> Exercise description
Two lines mark the range in the entries below: the one holding "7. Bank 0 is" and the one holding "completion ACT awaits.". Set down those two and all lines between them, exactly.
** Source material follows **
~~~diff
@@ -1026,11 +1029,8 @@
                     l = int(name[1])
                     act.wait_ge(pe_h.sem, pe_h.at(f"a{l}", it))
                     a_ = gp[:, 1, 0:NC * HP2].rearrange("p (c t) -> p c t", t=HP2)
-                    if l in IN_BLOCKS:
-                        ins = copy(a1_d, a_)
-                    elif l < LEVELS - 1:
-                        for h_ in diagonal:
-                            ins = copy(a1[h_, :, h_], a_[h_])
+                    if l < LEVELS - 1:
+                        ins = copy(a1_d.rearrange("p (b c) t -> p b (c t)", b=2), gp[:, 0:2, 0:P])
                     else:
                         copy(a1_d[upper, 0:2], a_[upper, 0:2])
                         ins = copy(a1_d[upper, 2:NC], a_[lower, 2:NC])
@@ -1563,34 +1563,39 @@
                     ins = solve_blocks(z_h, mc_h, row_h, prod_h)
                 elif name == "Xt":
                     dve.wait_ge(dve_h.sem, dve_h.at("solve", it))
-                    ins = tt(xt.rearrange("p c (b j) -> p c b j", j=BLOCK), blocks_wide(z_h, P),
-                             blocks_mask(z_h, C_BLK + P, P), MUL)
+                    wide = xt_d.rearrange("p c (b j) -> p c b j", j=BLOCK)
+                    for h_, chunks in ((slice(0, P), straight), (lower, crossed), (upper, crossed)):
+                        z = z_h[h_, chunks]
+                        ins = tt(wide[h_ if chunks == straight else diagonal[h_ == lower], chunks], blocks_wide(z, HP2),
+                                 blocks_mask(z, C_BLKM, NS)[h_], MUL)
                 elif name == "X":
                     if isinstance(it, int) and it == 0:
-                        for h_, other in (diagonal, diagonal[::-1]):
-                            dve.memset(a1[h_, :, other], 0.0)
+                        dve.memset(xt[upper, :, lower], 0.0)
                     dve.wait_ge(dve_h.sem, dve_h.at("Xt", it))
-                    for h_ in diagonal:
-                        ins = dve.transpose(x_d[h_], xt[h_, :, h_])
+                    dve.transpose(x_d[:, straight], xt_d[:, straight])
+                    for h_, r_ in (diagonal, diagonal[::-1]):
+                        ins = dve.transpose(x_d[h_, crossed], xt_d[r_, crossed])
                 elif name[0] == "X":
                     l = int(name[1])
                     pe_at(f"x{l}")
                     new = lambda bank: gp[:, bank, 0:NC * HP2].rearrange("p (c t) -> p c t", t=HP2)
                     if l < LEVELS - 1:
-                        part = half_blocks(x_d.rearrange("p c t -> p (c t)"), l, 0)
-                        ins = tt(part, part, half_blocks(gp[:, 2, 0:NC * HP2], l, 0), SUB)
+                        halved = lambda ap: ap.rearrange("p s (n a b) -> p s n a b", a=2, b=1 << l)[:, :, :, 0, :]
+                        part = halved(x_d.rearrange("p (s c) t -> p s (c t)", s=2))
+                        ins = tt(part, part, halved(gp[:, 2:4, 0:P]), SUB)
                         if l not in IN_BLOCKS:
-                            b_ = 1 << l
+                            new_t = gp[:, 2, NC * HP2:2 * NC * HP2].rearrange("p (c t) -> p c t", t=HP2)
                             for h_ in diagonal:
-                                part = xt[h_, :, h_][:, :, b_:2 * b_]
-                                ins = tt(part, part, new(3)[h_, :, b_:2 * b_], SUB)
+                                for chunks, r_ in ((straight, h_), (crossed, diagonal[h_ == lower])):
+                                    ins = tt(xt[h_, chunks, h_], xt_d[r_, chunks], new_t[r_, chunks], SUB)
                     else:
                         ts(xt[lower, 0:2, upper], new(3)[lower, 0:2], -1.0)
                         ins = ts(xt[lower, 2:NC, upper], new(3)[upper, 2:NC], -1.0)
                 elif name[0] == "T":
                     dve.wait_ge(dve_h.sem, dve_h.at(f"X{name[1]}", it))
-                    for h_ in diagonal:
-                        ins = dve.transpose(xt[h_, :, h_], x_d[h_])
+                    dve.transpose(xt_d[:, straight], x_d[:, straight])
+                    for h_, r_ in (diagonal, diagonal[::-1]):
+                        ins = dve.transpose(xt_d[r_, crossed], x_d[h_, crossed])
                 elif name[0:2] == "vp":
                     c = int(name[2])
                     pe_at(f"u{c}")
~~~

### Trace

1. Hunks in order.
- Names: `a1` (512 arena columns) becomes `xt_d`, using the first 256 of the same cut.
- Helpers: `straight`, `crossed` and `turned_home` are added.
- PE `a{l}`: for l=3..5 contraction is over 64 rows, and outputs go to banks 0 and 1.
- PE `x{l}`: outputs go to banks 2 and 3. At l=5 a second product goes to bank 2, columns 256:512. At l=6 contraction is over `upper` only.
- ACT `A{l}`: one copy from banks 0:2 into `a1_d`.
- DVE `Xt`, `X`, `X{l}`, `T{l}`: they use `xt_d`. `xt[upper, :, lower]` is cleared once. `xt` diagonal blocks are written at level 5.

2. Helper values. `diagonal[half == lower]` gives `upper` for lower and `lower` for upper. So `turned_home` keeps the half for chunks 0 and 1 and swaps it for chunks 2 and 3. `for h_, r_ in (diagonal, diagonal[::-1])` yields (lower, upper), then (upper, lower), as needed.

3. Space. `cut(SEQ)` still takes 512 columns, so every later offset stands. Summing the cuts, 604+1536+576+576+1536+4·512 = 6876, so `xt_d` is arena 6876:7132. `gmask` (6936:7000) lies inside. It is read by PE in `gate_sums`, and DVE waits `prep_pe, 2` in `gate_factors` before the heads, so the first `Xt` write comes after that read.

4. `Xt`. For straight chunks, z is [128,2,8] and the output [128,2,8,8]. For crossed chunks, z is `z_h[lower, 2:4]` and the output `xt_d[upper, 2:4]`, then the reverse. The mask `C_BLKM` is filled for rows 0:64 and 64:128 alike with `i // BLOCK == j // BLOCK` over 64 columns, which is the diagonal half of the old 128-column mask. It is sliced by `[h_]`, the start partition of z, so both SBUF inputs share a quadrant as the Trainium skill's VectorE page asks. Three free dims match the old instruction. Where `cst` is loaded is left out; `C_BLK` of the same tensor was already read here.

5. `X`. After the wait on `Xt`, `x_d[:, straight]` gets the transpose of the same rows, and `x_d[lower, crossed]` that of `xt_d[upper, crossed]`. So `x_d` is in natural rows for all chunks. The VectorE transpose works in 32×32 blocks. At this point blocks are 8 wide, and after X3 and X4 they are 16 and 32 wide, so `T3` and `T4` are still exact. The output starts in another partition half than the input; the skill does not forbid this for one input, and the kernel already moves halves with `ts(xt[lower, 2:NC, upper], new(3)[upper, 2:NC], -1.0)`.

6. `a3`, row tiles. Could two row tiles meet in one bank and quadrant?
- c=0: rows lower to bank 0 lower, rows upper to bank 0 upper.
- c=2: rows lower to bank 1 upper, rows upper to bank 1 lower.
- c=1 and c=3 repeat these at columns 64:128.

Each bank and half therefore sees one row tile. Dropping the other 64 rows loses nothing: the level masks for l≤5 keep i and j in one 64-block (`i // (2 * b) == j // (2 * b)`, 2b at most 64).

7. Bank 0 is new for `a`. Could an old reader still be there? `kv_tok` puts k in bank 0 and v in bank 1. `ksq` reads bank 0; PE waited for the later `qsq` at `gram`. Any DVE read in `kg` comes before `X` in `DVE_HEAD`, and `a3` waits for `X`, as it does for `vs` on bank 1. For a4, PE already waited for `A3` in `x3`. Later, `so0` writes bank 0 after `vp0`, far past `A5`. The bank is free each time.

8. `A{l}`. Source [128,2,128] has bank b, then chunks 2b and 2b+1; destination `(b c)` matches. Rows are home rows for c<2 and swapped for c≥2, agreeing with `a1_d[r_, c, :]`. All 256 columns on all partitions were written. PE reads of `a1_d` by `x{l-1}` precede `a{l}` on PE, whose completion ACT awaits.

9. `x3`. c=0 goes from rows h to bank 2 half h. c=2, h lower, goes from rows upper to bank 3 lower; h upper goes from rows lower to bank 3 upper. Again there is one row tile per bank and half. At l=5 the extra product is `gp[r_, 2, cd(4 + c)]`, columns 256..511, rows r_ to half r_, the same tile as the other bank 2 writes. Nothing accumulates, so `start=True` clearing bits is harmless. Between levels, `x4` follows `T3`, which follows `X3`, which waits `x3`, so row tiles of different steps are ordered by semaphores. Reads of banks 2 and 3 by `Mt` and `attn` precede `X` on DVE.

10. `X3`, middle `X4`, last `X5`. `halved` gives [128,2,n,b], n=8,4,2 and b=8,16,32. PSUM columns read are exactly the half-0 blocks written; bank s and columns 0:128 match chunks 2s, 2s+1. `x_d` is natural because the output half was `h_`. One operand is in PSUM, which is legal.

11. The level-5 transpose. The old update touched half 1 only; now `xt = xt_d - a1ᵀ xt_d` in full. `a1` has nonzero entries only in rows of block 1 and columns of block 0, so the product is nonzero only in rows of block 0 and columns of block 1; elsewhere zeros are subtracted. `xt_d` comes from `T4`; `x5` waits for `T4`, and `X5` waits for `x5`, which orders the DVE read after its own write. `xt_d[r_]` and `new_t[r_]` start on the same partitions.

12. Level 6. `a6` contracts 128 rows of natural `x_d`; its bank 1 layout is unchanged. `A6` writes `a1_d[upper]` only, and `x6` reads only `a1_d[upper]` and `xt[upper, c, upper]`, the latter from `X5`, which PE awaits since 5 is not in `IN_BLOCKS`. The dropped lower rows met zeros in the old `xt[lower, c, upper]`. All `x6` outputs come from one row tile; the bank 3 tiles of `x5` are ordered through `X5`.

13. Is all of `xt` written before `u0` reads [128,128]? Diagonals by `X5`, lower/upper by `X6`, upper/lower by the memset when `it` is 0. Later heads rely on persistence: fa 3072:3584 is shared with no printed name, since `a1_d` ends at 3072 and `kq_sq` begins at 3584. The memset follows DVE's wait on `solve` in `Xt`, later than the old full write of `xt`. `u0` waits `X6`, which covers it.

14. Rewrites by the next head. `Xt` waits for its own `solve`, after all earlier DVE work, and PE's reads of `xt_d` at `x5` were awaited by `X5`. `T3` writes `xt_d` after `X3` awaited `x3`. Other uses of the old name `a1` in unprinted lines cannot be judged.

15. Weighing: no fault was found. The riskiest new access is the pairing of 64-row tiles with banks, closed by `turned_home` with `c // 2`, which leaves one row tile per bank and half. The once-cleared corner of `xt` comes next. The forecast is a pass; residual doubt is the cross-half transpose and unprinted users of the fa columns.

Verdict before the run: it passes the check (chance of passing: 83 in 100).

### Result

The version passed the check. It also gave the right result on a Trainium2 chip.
** End of Source material **
> Response
7. Bank 0 is new for `a`. Could an old reader still be there? `kv_tok` puts k in bank 0 and v in bank 1. `ksq` reads bank 0; PE waited for the later `qsq` at `gram`. Any DVE read in `kg` comes before `X` in `DVE_HEAD`, and `a3` waits for `X`, as it does for `vs` on bank 1. For a4, PE already waited for `A3` in `x3`. Later, `so0` writes bank 0 after `vp0`, far past `A5`. The bank is free each time.

8. `A{l}`. Source [128,2,128] has bank b, then chunks 2b and 2b+1; destination `(b c)` matches. Rows are home rows for c<2 and swapped for c≥2, agreeing with `a1_d[r_, c, :]`. All 256 columns on all partitions were written. PE reads of `a1_d` by `x{l-1}` precede `a{l}` on PE, whose completion ACT awaits.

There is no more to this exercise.